Could you filter the records below down to the lines that include the word "stays"?

───── Material for the task

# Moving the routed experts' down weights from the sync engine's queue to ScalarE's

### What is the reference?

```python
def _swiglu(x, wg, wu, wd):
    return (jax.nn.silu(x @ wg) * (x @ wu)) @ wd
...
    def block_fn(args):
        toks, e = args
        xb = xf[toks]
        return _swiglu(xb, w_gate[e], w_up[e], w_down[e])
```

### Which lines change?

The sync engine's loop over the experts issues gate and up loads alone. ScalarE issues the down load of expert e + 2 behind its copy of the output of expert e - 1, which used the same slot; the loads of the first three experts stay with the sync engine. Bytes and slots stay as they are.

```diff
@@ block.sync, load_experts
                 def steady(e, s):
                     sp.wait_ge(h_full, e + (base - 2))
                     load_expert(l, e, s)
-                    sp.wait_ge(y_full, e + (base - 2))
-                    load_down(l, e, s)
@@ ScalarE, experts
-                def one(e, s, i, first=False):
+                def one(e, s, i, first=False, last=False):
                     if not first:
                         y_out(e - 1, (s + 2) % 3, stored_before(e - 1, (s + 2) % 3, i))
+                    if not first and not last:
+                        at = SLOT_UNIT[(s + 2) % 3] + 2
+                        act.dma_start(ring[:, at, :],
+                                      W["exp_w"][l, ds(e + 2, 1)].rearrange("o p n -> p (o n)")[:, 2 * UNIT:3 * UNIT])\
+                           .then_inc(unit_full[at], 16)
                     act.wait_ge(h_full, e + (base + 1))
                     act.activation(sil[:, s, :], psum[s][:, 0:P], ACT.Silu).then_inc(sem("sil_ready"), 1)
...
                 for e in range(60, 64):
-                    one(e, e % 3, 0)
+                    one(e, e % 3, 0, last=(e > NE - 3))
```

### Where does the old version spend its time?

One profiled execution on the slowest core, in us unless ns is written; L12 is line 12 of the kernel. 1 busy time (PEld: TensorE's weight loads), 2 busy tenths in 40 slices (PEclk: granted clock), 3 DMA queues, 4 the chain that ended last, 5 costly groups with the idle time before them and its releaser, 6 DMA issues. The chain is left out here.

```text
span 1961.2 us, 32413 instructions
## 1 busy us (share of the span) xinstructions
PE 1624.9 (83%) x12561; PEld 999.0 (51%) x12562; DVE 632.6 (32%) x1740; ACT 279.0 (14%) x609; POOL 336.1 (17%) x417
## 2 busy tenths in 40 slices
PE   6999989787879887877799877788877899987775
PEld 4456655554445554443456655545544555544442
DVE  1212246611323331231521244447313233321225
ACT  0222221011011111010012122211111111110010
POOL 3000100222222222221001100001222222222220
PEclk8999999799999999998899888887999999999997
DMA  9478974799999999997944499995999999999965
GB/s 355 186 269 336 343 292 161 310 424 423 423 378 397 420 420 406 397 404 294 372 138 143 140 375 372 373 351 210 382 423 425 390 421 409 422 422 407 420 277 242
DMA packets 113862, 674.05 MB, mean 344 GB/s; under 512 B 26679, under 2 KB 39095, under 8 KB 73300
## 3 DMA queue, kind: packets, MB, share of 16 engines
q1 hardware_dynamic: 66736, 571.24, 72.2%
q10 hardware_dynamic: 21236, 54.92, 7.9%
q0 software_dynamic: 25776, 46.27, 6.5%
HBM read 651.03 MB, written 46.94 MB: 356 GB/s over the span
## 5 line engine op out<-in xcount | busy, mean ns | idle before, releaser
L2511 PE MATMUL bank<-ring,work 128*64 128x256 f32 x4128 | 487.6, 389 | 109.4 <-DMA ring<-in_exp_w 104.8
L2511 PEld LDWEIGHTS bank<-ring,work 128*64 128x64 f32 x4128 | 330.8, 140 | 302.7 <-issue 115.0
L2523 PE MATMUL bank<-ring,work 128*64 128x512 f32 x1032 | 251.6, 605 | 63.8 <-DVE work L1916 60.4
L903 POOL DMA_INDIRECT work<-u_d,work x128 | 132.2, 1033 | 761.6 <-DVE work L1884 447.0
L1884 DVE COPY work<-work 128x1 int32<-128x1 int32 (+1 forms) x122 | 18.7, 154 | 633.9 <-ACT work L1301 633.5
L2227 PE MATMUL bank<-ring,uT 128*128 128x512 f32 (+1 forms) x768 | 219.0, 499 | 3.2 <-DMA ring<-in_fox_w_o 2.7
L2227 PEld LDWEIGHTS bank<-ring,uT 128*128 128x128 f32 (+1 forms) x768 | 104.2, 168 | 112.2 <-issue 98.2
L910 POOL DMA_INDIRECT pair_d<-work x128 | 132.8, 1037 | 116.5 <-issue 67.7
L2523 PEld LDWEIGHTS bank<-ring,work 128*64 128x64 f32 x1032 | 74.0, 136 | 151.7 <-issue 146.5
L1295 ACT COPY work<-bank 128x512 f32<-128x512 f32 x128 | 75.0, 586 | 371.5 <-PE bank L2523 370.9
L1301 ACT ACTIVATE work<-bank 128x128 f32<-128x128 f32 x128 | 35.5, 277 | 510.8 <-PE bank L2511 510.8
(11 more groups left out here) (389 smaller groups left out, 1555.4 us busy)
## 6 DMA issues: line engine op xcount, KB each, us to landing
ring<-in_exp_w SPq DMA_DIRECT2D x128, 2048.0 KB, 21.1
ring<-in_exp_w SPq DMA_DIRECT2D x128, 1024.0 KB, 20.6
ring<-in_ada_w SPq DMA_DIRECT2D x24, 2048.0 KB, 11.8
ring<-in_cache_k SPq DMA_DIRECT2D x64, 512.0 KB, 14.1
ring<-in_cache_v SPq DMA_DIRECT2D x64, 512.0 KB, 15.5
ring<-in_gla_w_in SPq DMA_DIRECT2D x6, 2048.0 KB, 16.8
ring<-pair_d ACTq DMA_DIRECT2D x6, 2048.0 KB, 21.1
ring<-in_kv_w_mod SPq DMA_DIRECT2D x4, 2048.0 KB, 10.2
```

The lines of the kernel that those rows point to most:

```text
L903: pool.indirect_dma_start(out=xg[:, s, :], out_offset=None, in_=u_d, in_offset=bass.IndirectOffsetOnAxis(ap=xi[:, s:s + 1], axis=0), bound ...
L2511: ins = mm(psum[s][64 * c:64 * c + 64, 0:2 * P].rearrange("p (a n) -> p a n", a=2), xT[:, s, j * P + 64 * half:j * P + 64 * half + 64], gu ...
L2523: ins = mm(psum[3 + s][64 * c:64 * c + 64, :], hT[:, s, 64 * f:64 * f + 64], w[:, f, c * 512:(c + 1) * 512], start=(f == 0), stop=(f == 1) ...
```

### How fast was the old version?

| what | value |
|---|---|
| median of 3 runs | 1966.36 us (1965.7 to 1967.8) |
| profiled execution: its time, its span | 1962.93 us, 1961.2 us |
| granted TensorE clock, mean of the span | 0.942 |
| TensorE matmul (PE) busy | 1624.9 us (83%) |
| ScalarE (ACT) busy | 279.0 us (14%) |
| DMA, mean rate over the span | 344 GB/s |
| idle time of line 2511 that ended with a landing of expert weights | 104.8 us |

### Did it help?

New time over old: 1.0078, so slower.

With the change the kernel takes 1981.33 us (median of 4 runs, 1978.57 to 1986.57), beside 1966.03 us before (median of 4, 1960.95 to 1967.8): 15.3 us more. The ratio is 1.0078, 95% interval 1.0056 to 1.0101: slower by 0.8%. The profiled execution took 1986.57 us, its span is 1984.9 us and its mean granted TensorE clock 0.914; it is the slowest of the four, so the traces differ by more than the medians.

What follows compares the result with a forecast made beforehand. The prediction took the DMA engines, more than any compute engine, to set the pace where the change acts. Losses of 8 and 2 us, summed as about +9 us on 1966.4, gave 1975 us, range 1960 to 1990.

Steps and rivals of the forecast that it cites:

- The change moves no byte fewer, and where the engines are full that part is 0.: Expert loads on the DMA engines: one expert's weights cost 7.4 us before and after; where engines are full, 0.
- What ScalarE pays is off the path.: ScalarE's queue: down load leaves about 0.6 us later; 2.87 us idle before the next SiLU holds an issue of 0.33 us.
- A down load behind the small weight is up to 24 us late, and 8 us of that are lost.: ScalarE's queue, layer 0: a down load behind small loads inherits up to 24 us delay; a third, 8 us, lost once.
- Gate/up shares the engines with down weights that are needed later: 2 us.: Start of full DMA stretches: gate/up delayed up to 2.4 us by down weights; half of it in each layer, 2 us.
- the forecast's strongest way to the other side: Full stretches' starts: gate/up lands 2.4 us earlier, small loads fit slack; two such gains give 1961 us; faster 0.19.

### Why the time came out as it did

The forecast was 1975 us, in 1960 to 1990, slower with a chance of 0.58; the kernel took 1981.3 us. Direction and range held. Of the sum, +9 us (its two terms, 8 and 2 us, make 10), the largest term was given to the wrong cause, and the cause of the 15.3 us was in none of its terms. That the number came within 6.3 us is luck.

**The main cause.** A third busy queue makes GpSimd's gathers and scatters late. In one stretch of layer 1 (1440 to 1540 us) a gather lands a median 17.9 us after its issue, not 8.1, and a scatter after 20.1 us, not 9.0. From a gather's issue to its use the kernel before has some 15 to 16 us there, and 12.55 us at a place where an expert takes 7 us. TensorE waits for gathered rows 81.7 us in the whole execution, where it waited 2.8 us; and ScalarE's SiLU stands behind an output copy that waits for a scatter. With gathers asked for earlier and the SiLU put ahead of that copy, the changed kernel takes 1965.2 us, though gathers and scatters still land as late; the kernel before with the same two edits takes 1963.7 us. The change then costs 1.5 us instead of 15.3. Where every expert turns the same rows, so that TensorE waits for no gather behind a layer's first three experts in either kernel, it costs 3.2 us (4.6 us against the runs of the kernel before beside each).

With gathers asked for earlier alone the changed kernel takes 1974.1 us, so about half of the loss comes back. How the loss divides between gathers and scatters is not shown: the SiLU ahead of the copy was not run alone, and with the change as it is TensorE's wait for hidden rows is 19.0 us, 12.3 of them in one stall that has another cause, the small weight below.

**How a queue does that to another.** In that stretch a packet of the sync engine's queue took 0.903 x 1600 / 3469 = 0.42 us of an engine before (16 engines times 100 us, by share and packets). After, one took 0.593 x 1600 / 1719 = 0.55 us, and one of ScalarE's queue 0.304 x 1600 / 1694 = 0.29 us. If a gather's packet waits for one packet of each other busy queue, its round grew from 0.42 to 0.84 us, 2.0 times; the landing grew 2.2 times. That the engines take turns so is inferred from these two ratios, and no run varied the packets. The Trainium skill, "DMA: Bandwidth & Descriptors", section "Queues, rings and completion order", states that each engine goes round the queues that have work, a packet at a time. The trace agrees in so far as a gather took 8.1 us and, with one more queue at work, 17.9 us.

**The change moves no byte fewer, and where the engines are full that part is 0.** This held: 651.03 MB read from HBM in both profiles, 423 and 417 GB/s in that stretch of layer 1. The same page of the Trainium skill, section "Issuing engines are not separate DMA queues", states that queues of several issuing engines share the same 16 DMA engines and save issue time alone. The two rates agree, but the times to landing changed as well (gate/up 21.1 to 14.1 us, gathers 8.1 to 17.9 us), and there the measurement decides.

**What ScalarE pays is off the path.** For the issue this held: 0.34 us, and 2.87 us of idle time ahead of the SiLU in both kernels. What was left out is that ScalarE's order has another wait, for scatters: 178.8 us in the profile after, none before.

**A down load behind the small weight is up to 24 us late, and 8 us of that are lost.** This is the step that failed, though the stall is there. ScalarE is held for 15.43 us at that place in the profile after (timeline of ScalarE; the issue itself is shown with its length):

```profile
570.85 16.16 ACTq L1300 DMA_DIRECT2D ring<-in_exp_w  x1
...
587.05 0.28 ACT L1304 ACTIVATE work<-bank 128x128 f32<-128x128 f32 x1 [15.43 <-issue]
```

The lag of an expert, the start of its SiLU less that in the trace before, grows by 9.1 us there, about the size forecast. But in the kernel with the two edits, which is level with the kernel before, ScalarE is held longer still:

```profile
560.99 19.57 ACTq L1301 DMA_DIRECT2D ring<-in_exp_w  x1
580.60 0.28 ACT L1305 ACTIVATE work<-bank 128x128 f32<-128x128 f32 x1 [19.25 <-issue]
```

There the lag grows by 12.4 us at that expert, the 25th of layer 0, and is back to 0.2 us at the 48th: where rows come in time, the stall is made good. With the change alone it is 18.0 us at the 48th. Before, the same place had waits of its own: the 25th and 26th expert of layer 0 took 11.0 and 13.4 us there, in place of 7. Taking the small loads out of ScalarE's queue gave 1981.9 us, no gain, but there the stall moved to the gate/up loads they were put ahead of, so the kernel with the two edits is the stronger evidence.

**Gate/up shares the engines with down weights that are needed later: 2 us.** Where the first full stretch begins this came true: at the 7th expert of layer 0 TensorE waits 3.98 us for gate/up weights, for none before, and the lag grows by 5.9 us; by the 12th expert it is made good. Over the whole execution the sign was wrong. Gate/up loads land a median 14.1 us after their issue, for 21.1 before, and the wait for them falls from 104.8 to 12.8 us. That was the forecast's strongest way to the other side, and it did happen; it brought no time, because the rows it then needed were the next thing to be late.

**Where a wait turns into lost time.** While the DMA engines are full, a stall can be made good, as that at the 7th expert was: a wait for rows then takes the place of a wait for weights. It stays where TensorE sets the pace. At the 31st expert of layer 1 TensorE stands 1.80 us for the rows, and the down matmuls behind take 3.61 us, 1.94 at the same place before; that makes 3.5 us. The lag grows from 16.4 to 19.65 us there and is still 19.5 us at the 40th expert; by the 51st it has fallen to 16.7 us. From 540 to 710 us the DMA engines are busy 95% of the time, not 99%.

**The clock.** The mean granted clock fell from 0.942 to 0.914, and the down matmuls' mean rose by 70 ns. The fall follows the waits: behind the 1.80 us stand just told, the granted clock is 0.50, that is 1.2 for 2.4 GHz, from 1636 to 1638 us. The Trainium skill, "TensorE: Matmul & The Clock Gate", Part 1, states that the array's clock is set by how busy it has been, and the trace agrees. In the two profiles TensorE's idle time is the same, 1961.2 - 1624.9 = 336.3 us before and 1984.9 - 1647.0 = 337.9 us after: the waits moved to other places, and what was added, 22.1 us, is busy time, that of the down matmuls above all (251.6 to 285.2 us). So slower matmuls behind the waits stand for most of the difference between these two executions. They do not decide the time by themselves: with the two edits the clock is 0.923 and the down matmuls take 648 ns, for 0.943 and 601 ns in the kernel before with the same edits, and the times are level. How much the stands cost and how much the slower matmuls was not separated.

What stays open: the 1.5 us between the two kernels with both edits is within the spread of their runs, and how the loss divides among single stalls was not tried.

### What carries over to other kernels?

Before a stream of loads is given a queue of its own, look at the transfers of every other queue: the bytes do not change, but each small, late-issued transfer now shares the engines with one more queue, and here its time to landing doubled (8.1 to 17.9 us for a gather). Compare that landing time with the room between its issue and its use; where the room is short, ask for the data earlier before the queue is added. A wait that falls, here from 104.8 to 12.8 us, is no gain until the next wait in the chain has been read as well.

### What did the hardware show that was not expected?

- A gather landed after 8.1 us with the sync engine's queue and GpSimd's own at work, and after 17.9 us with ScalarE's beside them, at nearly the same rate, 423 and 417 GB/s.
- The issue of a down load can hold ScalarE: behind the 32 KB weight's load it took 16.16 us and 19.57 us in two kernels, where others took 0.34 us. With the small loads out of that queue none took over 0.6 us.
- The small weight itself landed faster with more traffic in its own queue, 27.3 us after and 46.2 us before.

──────────

# [Solution to this task]
**Where a wait turns into lost time.** While the DMA engines are full, a stall can be made good, as that at the 7th expert was: a wait for rows then takes the place of a wait for weights. It stays where TensorE sets the pace. At the 31st expert of layer 1 TensorE stands 1.80 us for the rows, and the down matmuls behind take 3.61 us, 1.94 at the same place before; that makes 3.5 us. The lag grows from 16.4 to 19.65 us there and is still 19.5 us at the 40th expert; by the 51st it has fallen to 16.7 us. From 540 to 710 us the DMA engines are busy 95% of the time, not 99%.
What stays open: the 1.5 us between the two kernels with both edits is within the spread of their runs, and how the loss divides among single stalls was not tried.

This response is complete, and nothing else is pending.